Exercise materials:
====================

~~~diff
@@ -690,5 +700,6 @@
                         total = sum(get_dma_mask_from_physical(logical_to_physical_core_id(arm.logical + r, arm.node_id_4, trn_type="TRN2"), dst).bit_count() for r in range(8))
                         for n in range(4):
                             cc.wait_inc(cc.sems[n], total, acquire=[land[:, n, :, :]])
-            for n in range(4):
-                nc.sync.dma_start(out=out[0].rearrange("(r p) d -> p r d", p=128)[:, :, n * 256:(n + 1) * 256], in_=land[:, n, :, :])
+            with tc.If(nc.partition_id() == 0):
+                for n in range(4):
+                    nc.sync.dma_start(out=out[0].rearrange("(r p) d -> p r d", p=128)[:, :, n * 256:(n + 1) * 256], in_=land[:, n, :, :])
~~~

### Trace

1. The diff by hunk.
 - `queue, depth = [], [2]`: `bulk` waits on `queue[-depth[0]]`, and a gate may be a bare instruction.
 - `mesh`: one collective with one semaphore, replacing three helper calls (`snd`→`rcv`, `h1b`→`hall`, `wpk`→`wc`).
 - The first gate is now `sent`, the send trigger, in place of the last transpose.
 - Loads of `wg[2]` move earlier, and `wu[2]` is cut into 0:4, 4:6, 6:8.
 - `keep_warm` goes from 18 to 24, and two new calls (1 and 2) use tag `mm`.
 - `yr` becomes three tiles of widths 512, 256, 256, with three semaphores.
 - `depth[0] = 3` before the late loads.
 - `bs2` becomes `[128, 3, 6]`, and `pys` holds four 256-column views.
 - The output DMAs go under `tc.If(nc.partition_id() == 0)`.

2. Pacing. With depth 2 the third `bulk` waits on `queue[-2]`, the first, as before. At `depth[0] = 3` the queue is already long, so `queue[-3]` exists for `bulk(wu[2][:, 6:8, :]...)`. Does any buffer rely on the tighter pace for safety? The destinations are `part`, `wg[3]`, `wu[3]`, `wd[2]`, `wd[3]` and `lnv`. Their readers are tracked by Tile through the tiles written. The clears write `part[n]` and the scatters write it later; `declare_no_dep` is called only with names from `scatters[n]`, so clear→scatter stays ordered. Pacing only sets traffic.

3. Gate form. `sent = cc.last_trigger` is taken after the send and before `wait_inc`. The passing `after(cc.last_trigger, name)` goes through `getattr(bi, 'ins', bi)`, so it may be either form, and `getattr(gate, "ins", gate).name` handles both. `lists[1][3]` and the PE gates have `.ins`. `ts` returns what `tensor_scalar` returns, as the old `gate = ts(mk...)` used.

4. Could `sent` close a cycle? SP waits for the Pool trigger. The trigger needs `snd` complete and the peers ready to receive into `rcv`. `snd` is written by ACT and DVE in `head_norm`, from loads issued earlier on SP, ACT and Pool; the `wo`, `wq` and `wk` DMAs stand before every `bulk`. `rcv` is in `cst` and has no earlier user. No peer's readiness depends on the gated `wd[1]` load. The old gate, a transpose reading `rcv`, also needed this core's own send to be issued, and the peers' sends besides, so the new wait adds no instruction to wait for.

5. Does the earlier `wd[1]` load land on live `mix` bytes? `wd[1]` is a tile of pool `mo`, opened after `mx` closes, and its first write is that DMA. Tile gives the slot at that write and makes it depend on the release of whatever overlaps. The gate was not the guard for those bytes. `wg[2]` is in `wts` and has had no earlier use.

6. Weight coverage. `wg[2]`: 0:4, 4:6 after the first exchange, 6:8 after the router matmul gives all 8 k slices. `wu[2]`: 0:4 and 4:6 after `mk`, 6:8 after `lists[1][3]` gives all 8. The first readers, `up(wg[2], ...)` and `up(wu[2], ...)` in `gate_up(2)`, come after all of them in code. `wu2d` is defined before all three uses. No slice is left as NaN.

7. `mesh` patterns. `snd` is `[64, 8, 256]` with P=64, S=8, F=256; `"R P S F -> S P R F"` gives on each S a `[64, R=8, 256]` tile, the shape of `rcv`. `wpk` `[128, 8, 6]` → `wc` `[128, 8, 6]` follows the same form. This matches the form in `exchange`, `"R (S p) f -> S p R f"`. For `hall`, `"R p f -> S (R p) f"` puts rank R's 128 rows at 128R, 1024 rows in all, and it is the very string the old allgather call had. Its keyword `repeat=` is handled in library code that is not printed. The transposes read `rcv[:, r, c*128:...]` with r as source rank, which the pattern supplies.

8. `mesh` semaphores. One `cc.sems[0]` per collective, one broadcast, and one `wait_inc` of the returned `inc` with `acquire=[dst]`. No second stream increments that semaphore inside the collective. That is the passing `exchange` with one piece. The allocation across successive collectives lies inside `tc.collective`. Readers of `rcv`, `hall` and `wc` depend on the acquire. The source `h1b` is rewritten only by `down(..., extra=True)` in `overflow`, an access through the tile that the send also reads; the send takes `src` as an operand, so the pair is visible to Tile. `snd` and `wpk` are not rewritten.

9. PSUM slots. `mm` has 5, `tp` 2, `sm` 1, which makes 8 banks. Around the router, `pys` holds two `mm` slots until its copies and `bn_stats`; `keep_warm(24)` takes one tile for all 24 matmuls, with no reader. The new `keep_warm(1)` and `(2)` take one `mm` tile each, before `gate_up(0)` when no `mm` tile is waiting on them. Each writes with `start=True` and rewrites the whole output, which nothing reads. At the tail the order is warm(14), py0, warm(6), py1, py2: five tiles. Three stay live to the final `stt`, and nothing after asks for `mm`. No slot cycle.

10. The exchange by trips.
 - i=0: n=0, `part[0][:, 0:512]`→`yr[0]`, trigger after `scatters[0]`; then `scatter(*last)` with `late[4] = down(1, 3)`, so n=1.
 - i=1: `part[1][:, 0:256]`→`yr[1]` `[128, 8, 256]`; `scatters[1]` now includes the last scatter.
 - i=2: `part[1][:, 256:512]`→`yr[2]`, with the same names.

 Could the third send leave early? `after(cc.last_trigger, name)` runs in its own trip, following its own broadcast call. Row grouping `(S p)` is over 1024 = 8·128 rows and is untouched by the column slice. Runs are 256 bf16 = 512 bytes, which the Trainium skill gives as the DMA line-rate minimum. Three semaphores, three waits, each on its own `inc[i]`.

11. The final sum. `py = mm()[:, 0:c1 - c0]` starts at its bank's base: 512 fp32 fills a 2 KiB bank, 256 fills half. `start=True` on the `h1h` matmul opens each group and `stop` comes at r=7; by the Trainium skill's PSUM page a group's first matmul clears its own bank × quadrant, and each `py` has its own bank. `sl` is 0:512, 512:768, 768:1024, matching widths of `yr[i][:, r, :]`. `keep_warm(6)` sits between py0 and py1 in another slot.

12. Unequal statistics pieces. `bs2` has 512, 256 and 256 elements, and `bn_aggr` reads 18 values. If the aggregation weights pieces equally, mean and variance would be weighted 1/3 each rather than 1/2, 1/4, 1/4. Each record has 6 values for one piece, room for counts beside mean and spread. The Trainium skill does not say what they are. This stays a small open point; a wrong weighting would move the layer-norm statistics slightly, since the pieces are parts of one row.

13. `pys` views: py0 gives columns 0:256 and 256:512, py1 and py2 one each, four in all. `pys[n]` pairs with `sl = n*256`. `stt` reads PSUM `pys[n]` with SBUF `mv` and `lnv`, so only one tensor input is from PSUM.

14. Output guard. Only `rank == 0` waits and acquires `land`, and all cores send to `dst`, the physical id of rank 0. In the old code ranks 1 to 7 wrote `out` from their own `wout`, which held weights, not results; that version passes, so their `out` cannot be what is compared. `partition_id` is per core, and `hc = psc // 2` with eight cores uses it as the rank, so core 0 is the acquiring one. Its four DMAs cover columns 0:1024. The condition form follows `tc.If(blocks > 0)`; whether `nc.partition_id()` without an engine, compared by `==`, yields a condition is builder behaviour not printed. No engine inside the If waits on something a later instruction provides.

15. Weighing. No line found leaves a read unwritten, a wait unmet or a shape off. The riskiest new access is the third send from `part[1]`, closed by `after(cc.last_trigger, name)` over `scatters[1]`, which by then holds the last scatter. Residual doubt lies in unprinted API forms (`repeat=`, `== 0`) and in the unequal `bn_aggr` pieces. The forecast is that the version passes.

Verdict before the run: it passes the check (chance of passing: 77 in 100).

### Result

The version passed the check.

====================

What is being asked:
Output exactly the line containing "14. Output guard." together with every line after it, ending at the final line of the entries.

Result of this task:
14. Output guard. Only `rank == 0` waits and acquires `land`, and all cores send to `dst`, the physical id of rank 0. In the old code ranks 1 to 7 wrote `out` from their own `wout`, which held weights, not results; that version passes, so their `out` cannot be what is compared. `partition_id` is per core, and `hc = psc // 2` with eight cores uses it as the rank, so core 0 is the acquiring one. Its four DMAs cover columns 0:1024. The condition form follows `tc.If(blocks > 0)`; whether `nc.partition_id()` without an engine, compared by `==`, yields a condition is builder behaviour not printed. No engine inside the If waits on something a later instruction provides.

15. Weighing. No line found leaves a read unwritten, a wait unmet or a shape off. The riskiest new access is the third send from `part[1]`, closed by `after(cc.last_trigger, name)` over `scatters[1]`, which by then holds the last scatter. Residual doubt lies in unprinted API forms (`repeat=`, `== 0`) and in the unequal `bn_aggr` pieces. The forecast is that the version passes.

Verdict before the run: it passes the check (chance of passing: 77 in 100).

### Result

The version passed the check.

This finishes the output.